Prompt – Could each entry be returned exactly as it appears?

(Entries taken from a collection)
**********

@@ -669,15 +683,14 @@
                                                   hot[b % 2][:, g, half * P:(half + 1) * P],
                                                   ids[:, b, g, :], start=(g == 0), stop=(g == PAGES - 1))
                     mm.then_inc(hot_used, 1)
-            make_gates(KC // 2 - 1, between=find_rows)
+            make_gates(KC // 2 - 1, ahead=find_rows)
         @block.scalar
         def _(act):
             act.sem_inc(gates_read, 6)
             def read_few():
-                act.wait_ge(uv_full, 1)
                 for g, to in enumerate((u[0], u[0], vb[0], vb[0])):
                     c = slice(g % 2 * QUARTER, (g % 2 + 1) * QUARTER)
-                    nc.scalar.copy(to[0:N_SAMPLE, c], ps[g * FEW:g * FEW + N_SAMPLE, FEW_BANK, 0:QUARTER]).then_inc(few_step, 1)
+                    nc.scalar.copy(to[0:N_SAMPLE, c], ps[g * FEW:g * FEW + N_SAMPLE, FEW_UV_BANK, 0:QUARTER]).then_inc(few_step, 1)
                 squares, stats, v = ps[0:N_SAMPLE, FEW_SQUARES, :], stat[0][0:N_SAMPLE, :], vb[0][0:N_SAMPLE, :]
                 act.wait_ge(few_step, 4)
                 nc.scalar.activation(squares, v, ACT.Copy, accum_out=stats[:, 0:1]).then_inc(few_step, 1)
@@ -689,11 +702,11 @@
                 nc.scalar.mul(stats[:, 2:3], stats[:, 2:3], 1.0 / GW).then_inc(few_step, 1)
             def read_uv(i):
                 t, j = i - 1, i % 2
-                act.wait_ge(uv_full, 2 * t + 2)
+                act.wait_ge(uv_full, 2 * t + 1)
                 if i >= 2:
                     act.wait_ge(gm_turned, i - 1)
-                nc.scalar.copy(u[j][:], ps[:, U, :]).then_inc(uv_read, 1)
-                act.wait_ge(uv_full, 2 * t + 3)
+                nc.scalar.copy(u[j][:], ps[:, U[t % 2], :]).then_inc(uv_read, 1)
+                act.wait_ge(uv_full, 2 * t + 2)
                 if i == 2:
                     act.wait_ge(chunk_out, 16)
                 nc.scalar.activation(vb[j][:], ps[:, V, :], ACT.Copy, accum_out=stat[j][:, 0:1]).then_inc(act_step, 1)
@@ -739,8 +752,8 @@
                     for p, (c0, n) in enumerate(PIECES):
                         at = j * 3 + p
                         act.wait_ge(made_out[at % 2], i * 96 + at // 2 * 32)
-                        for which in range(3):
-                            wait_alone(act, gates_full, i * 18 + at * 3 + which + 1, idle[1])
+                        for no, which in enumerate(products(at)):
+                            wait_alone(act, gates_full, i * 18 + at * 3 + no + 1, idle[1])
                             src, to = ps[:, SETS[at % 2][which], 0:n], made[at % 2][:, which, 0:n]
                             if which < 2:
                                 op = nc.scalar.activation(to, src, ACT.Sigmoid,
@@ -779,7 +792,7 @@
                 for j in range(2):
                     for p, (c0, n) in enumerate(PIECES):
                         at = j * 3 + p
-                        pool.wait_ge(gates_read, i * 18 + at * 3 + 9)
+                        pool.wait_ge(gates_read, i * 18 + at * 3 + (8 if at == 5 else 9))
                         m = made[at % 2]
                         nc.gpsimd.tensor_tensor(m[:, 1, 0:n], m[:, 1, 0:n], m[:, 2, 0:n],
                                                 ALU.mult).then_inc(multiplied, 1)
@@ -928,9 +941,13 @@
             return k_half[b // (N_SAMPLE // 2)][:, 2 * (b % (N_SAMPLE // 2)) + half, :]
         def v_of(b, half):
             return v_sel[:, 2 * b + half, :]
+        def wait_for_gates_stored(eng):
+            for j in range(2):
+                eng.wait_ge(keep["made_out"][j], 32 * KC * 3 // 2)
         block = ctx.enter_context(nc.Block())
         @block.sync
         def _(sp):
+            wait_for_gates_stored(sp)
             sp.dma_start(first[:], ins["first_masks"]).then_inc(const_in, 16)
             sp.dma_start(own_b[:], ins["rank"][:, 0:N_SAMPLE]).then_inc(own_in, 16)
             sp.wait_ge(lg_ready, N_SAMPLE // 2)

**********

Final answer –
@@ -669,15 +683,14 @@
                                                   hot[b % 2][:, g, half * P:(half + 1) * P],
                                                   ids[:, b, g, :], start=(g == 0), stop=(g == PAGES - 1))
                     mm.then_inc(hot_used, 1)
-            make_gates(KC // 2 - 1, between=find_rows)
+            make_gates(KC // 2 - 1, ahead=find_rows)
         @block.scalar
         def _(act):
             act.sem_inc(gates_read, 6)
             def read_few():
-                act.wait_ge(uv_full, 1)
                 for g, to in enumerate((u[0], u[0], vb[0], vb[0])):
                     c = slice(g % 2 * QUARTER, (g % 2 + 1) * QUARTER)
-                    nc.scalar.copy(to[0:N_SAMPLE, c], ps[g * FEW:g * FEW + N_SAMPLE, FEW_BANK, 0:QUARTER]).then_inc(few_step, 1)
+                    nc.scalar.copy(to[0:N_SAMPLE, c], ps[g * FEW:g * FEW + N_SAMPLE, FEW_UV_BANK, 0:QUARTER]).then_inc(few_step, 1)
                 squares, stats, v = ps[0:N_SAMPLE, FEW_SQUARES, :], stat[0][0:N_SAMPLE, :], vb[0][0:N_SAMPLE, :]
                 act.wait_ge(few_step, 4)
                 nc.scalar.activation(squares, v, ACT.Copy, accum_out=stats[:, 0:1]).then_inc(few_step, 1)
@@ -689,11 +702,11 @@
                 nc.scalar.mul(stats[:, 2:3], stats[:, 2:3], 1.0 / GW).then_inc(few_step, 1)
             def read_uv(i):
                 t, j = i - 1, i % 2
-                act.wait_ge(uv_full, 2 * t + 2)
+                act.wait_ge(uv_full, 2 * t + 1)
                 if i >= 2:
                     act.wait_ge(gm_turned, i - 1)
-                nc.scalar.copy(u[j][:], ps[:, U, :]).then_inc(uv_read, 1)
-                act.wait_ge(uv_full, 2 * t + 3)
+                nc.scalar.copy(u[j][:], ps[:, U[t % 2], :]).then_inc(uv_read, 1)
+                act.wait_ge(uv_full, 2 * t + 2)
                 if i == 2:
                     act.wait_ge(chunk_out, 16)
                 nc.scalar.activation(vb[j][:], ps[:, V, :], ACT.Copy, accum_out=stat[j][:, 0:1]).then_inc(act_step, 1)
@@ -739,8 +752,8 @@
                     for p, (c0, n) in enumerate(PIECES):
                         at = j * 3 + p
                         act.wait_ge(made_out[at % 2], i * 96 + at // 2 * 32)
-                        for which in range(3):
-                            wait_alone(act, gates_full, i * 18 + at * 3 + which + 1, idle[1])
+                        for no, which in enumerate(products(at)):
+                            wait_alone(act, gates_full, i * 18 + at * 3 + no + 1, idle[1])
                             src, to = ps[:, SETS[at % 2][which], 0:n], made[at % 2][:, which, 0:n]
                             if which < 2:
                                 op = nc.scalar.activation(to, src, ACT.Sigmoid,
@@ -779,7 +792,7 @@
                 for j in range(2):
                     for p, (c0, n) in enumerate(PIECES):
                         at = j * 3 + p
-                        pool.wait_ge(gates_read, i * 18 + at * 3 + 9)
+                        pool.wait_ge(gates_read, i * 18 + at * 3 + (8 if at == 5 else 9))
                         m = made[at % 2]
                         nc.gpsimd.tensor_tensor(m[:, 1, 0:n], m[:, 1, 0:n], m[:, 2, 0:n],
                                                 ALU.mult).then_inc(multiplied, 1)
@@ -928,9 +941,13 @@
             return k_half[b // (N_SAMPLE // 2)][:, 2 * (b % (N_SAMPLE // 2)) + half, :]
         def v_of(b, half):
             return v_sel[:, 2 * b + half, :]
+        def wait_for_gates_stored(eng):
+            for j in range(2):
+                eng.wait_ge(keep["made_out"][j], 32 * KC * 3 // 2)
         block = ctx.enter_context(nc.Block())
         @block.sync
         def _(sp):
+            wait_for_gates_stored(sp)
             sp.dma_start(first[:], ins["first_masks"]).then_inc(const_in, 16)
             sp.dma_start(own_b[:], ins["rank"][:, 0:N_SAMPLE]).then_inc(own_in, 16)
             sp.wait_ge(lg_ready, N_SAMPLE // 2)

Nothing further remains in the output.